##### Dataset records

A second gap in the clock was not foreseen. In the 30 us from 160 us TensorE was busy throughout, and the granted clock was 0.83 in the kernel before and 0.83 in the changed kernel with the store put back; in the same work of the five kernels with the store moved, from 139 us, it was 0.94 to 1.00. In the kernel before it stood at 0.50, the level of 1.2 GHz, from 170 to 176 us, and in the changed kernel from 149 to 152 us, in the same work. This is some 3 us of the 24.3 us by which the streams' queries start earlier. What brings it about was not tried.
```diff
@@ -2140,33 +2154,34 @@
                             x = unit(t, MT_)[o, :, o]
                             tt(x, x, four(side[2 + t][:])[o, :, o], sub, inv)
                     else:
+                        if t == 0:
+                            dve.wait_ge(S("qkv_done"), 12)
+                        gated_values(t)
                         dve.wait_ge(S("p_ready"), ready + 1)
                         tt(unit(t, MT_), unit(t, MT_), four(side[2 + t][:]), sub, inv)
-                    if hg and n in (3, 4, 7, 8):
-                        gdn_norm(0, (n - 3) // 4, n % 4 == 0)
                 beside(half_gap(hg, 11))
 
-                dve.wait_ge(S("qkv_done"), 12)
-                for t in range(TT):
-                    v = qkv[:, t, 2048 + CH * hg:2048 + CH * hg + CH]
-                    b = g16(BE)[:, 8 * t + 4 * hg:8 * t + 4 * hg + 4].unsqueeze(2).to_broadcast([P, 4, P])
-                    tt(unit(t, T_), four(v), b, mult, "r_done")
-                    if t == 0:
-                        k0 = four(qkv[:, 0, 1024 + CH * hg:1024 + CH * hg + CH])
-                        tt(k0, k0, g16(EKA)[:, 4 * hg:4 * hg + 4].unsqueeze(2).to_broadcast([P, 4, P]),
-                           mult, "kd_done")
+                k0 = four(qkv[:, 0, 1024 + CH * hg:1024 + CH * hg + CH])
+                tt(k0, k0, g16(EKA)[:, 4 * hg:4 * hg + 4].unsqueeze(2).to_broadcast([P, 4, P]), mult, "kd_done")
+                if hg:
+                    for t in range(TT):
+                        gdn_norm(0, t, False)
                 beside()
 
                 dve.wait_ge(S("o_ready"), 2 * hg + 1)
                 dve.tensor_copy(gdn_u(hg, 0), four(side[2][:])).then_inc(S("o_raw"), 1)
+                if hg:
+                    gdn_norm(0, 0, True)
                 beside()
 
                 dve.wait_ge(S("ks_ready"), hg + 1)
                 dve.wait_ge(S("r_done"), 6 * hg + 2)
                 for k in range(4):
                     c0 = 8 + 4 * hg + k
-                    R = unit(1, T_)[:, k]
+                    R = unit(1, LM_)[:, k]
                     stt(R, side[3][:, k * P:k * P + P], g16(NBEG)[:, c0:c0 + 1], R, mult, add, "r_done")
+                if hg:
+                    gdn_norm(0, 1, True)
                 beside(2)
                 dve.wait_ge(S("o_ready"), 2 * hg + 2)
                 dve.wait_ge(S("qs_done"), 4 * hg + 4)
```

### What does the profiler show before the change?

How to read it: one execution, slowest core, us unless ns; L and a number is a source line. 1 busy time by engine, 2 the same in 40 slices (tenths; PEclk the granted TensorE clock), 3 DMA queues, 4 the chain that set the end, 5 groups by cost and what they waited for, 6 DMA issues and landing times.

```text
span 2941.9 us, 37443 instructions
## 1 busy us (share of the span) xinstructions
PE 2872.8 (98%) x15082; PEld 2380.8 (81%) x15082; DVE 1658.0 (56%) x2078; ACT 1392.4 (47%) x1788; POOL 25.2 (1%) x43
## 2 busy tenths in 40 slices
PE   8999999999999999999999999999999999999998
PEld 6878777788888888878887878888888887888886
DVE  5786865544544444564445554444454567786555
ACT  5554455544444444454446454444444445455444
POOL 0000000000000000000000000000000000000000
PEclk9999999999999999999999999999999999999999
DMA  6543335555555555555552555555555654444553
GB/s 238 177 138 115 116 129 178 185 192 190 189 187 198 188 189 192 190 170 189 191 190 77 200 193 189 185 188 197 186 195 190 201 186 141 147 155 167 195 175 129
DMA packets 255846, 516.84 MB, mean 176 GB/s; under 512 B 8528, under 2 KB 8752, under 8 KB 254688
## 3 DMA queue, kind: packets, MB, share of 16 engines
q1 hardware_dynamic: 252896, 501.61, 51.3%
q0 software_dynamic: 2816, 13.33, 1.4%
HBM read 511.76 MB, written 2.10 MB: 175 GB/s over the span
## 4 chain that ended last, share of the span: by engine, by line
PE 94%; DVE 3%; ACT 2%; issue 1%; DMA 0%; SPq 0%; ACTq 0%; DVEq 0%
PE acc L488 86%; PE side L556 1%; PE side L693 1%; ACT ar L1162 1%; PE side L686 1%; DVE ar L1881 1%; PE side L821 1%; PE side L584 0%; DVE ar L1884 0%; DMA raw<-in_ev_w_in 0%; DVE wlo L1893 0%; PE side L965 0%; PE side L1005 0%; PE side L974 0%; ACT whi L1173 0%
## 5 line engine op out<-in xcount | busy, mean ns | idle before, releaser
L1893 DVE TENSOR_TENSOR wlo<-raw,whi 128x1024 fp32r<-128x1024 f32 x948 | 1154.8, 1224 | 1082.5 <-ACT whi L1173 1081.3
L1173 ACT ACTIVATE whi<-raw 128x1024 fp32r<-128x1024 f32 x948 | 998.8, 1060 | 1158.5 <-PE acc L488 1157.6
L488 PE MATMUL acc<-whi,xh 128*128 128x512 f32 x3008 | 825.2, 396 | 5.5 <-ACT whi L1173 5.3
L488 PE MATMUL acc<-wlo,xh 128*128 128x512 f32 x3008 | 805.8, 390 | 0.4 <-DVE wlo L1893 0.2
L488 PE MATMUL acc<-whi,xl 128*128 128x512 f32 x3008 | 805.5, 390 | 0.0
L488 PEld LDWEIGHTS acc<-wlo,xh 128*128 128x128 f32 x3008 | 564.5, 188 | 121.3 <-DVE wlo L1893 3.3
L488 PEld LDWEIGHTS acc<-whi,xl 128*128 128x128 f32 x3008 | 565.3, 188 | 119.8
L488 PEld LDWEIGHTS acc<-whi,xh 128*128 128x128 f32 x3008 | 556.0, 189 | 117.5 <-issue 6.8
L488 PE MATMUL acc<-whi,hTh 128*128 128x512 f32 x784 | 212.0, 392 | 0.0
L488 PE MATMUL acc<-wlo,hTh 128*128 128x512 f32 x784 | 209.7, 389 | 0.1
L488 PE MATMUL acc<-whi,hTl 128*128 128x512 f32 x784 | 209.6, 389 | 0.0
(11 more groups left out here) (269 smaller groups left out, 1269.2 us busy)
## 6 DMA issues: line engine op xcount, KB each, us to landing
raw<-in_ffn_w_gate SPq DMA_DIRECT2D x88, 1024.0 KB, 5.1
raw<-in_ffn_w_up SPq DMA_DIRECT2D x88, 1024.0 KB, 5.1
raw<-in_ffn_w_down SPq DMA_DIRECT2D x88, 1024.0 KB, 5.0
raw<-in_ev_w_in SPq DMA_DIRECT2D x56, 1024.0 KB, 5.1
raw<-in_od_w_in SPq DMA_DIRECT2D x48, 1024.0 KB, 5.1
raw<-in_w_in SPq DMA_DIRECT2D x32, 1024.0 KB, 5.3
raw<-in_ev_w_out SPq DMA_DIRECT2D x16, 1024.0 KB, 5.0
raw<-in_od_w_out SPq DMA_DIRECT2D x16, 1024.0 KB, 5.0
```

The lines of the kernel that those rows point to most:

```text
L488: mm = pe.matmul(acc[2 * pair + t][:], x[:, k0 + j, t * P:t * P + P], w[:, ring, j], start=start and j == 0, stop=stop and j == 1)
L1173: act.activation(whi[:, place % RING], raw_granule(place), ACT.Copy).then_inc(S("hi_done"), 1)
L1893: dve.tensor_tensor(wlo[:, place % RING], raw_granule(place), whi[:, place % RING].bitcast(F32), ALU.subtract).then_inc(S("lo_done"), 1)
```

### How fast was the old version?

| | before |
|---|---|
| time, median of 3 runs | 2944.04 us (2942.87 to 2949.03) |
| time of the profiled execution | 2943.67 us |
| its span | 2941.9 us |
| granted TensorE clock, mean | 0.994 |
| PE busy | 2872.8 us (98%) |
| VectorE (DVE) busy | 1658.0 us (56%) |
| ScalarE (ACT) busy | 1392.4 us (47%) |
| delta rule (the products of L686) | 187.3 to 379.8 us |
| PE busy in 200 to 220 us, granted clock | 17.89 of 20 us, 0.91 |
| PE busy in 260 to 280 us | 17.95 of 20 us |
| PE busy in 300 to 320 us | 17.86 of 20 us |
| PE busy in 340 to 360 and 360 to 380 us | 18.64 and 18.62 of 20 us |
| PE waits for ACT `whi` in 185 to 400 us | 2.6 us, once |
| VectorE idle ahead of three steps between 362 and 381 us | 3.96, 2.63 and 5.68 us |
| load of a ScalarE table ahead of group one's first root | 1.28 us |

##########

Required action: Your answer should be one number: how many lines in the preceding listing hold "ScalarE".

Exercise answer: 2